**ACTIVITY**
Type out the entries below again, character for character.

Recorded data:

== == ==

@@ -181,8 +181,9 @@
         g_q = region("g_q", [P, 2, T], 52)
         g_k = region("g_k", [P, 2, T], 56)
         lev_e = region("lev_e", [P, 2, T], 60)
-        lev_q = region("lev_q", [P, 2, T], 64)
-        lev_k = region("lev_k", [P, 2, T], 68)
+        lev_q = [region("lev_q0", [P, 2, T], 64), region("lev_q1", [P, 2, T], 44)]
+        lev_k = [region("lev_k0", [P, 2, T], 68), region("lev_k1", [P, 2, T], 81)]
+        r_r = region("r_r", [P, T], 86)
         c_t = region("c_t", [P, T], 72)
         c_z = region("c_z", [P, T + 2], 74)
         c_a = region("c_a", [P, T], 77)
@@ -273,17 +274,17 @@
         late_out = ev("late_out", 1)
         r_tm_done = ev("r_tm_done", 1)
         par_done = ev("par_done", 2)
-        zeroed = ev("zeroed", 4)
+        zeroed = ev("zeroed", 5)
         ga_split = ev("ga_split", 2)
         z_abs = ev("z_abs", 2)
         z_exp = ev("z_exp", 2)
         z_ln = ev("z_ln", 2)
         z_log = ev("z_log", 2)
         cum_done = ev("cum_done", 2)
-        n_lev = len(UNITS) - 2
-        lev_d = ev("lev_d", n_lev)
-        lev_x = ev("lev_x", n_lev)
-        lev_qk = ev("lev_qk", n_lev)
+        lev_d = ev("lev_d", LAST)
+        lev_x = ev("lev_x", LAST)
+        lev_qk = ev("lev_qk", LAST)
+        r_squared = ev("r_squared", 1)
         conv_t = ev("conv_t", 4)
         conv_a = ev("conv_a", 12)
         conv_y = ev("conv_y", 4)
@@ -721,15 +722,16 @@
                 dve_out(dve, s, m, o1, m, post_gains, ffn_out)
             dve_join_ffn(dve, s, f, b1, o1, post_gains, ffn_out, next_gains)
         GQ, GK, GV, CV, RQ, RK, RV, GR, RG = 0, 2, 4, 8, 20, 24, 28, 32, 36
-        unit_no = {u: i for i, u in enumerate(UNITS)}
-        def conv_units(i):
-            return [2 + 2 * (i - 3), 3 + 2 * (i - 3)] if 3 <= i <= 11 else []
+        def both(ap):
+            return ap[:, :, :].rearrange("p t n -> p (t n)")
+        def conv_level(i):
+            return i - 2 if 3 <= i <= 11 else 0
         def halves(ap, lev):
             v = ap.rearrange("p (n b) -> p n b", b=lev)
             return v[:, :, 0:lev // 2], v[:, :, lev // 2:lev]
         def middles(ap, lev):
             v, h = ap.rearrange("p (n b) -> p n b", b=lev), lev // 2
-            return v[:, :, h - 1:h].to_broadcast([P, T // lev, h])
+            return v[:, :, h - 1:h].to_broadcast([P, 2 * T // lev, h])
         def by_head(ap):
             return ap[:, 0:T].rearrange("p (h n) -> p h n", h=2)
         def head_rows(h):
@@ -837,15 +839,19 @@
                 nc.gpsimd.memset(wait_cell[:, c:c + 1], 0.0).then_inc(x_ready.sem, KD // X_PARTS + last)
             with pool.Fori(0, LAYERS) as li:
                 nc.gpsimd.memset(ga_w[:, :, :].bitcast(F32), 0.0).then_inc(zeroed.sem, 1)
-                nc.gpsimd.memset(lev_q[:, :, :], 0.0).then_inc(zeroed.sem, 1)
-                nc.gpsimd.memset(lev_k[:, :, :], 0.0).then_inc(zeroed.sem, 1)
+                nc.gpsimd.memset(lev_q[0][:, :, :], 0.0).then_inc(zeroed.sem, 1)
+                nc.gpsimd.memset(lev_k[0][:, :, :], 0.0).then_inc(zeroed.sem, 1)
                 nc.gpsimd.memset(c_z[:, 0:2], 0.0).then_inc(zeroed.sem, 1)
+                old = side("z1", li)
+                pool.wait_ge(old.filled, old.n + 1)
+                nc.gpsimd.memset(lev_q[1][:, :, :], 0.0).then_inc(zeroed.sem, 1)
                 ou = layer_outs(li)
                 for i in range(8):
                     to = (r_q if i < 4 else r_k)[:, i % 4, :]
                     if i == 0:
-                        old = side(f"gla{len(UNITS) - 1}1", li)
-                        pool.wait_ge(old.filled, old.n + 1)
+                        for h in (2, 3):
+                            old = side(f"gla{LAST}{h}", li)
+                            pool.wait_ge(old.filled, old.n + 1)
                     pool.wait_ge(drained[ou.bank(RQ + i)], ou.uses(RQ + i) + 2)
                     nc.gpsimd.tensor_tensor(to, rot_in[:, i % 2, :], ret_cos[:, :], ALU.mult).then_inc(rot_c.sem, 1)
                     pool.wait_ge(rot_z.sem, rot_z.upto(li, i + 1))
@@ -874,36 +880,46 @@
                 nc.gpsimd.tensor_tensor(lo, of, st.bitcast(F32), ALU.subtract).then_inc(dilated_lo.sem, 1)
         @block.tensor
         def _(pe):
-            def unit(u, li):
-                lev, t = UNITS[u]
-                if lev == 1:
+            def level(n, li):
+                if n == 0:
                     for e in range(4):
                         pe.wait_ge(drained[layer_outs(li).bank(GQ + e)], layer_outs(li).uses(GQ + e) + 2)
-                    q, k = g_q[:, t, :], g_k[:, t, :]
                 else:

== == ==

**RESULT**
@@ -181,8 +181,9 @@
         g_q = region("g_q", [P, 2, T], 52)
         g_k = region("g_k", [P, 2, T], 56)
         lev_e = region("lev_e", [P, 2, T], 60)
-        lev_q = region("lev_q", [P, 2, T], 64)
-        lev_k = region("lev_k", [P, 2, T], 68)
+        lev_q = [region("lev_q0", [P, 2, T], 64), region("lev_q1", [P, 2, T], 44)]
+        lev_k = [region("lev_k0", [P, 2, T], 68), region("lev_k1", [P, 2, T], 81)]
+        r_r = region("r_r", [P, T], 86)
         c_t = region("c_t", [P, T], 72)
         c_z = region("c_z", [P, T + 2], 74)
         c_a = region("c_a", [P, T], 77)
@@ -273,17 +274,17 @@
         late_out = ev("late_out", 1)
         r_tm_done = ev("r_tm_done", 1)
         par_done = ev("par_done", 2)
-        zeroed = ev("zeroed", 4)
+        zeroed = ev("zeroed", 5)
         ga_split = ev("ga_split", 2)
         z_abs = ev("z_abs", 2)
         z_exp = ev("z_exp", 2)
         z_ln = ev("z_ln", 2)
         z_log = ev("z_log", 2)
         cum_done = ev("cum_done", 2)
-        n_lev = len(UNITS) - 2
-        lev_d = ev("lev_d", n_lev)
-        lev_x = ev("lev_x", n_lev)
-        lev_qk = ev("lev_qk", n_lev)
+        lev_d = ev("lev_d", LAST)
+        lev_x = ev("lev_x", LAST)
+        lev_qk = ev("lev_qk", LAST)
+        r_squared = ev("r_squared", 1)
         conv_t = ev("conv_t", 4)
         conv_a = ev("conv_a", 12)
         conv_y = ev("conv_y", 4)
@@ -721,15 +722,16 @@
                 dve_out(dve, s, m, o1, m, post_gains, ffn_out)
             dve_join_ffn(dve, s, f, b1, o1, post_gains, ffn_out, next_gains)
         GQ, GK, GV, CV, RQ, RK, RV, GR, RG = 0, 2, 4, 8, 20, 24, 28, 32, 36
-        unit_no = {u: i for i, u in enumerate(UNITS)}
-        def conv_units(i):
-            return [2 + 2 * (i - 3), 3 + 2 * (i - 3)] if 3 <= i <= 11 else []
+        def both(ap):
+            return ap[:, :, :].rearrange("p t n -> p (t n)")
+        def conv_level(i):
+            return i - 2 if 3 <= i <= 11 else 0
         def halves(ap, lev):
             v = ap.rearrange("p (n b) -> p n b", b=lev)
             return v[:, :, 0:lev // 2], v[:, :, lev // 2:lev]
         def middles(ap, lev):
             v, h = ap.rearrange("p (n b) -> p n b", b=lev), lev // 2
-            return v[:, :, h - 1:h].to_broadcast([P, T // lev, h])
+            return v[:, :, h - 1:h].to_broadcast([P, 2 * T // lev, h])
         def by_head(ap):
             return ap[:, 0:T].rearrange("p (h n) -> p h n", h=2)
         def head_rows(h):
@@ -837,15 +839,19 @@
                 nc.gpsimd.memset(wait_cell[:, c:c + 1], 0.0).then_inc(x_ready.sem, KD // X_PARTS + last)
             with pool.Fori(0, LAYERS) as li:
                 nc.gpsimd.memset(ga_w[:, :, :].bitcast(F32), 0.0).then_inc(zeroed.sem, 1)
-                nc.gpsimd.memset(lev_q[:, :, :], 0.0).then_inc(zeroed.sem, 1)
-                nc.gpsimd.memset(lev_k[:, :, :], 0.0).then_inc(zeroed.sem, 1)
+                nc.gpsimd.memset(lev_q[0][:, :, :], 0.0).then_inc(zeroed.sem, 1)
+                nc.gpsimd.memset(lev_k[0][:, :, :], 0.0).then_inc(zeroed.sem, 1)
                 nc.gpsimd.memset(c_z[:, 0:2], 0.0).then_inc(zeroed.sem, 1)
+                old = side("z1", li)
+                pool.wait_ge(old.filled, old.n + 1)
+                nc.gpsimd.memset(lev_q[1][:, :, :], 0.0).then_inc(zeroed.sem, 1)
                 ou = layer_outs(li)
                 for i in range(8):
                     to = (r_q if i < 4 else r_k)[:, i % 4, :]
                     if i == 0:
-                        old = side(f"gla{len(UNITS) - 1}1", li)
-                        pool.wait_ge(old.filled, old.n + 1)
+                        for h in (2, 3):
+                            old = side(f"gla{LAST}{h}", li)
+                            pool.wait_ge(old.filled, old.n + 1)
                     pool.wait_ge(drained[ou.bank(RQ + i)], ou.uses(RQ + i) + 2)
                     nc.gpsimd.tensor_tensor(to, rot_in[:, i % 2, :], ret_cos[:, :], ALU.mult).then_inc(rot_c.sem, 1)
                     pool.wait_ge(rot_z.sem, rot_z.upto(li, i + 1))
@@ -874,36 +880,46 @@
                 nc.gpsimd.tensor_tensor(lo, of, st.bitcast(F32), ALU.subtract).then_inc(dilated_lo.sem, 1)
         @block.tensor
         def _(pe):
-            def unit(u, li):
-                lev, t = UNITS[u]
-                if lev == 1:
+            def level(n, li):
+                if n == 0:
                     for e in range(4):
                         pe.wait_ge(drained[layer_outs(li).bank(GQ + e)], layer_outs(li).uses(GQ + e) + 2)
-                    q, k = g_q[:, t, :], g_k[:, t, :]
                 else:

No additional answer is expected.